Source records:
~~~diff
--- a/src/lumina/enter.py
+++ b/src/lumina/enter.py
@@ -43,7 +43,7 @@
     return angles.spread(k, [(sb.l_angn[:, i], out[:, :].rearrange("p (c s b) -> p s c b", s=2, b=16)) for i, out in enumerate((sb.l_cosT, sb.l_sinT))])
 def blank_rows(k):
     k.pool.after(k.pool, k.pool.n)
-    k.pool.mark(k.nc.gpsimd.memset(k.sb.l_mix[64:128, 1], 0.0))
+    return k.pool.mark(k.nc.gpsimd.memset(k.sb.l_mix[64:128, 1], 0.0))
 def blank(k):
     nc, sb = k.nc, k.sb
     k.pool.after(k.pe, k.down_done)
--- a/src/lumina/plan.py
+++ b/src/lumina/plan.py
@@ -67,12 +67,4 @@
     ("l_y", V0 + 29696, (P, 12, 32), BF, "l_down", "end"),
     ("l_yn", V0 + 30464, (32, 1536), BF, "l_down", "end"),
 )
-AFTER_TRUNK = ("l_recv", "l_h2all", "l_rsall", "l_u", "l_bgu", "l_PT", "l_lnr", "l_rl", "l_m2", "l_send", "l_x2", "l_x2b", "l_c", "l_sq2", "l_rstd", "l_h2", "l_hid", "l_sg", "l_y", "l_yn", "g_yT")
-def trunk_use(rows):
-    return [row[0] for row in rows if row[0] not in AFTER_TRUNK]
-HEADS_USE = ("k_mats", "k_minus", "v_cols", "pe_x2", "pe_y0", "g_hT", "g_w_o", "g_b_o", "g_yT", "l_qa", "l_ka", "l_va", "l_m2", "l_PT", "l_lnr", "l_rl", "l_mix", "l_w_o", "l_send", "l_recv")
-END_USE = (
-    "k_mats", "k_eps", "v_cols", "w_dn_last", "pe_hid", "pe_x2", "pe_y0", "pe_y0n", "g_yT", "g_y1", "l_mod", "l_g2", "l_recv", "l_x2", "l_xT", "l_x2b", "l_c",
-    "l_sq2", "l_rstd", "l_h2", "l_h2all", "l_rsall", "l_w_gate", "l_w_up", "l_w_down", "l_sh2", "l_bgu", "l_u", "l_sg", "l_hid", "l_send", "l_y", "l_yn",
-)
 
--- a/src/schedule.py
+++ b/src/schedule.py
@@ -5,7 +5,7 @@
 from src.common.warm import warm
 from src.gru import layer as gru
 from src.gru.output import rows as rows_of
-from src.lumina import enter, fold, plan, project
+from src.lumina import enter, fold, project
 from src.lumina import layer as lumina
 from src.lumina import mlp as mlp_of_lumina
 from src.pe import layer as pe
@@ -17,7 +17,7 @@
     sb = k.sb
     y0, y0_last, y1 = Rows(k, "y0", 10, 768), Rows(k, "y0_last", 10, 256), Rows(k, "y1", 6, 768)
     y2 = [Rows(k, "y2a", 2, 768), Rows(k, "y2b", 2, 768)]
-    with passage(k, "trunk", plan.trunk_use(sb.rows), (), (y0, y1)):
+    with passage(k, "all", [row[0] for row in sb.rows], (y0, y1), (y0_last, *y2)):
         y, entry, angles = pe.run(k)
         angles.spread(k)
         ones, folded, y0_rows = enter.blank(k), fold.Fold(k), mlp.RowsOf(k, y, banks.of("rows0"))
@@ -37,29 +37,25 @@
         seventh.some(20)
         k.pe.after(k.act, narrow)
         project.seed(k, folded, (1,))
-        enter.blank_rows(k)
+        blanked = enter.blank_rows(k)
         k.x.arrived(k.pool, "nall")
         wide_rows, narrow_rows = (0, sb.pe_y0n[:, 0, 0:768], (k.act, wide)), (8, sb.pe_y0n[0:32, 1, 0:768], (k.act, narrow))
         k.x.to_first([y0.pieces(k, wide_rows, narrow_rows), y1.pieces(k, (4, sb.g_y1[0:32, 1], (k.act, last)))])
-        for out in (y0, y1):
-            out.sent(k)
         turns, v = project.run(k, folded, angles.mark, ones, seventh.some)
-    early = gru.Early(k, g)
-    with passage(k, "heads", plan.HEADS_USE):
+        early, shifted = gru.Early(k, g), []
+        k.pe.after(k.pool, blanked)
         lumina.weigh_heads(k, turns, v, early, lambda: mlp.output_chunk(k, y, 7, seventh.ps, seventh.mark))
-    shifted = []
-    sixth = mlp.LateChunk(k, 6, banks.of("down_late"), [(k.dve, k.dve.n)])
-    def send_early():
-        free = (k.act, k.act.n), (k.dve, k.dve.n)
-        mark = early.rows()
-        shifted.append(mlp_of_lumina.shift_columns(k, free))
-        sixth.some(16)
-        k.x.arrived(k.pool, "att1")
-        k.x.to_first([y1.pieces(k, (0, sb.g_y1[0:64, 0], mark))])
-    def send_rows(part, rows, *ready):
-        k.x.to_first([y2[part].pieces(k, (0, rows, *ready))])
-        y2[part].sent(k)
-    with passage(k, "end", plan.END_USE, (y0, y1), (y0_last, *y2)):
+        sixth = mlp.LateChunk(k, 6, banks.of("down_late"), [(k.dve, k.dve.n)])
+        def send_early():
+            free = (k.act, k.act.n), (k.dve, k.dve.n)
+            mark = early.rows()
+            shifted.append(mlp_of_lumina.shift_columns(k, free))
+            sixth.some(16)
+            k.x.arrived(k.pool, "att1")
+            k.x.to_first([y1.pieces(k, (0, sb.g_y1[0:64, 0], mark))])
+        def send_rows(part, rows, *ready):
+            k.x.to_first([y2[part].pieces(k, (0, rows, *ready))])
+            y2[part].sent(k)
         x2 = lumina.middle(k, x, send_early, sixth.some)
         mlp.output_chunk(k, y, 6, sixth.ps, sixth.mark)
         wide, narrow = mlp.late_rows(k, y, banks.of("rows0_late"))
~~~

* _Problem_
Please tally every line of the entries that holds "return" and answer with that figure alone.

* _Task response_
3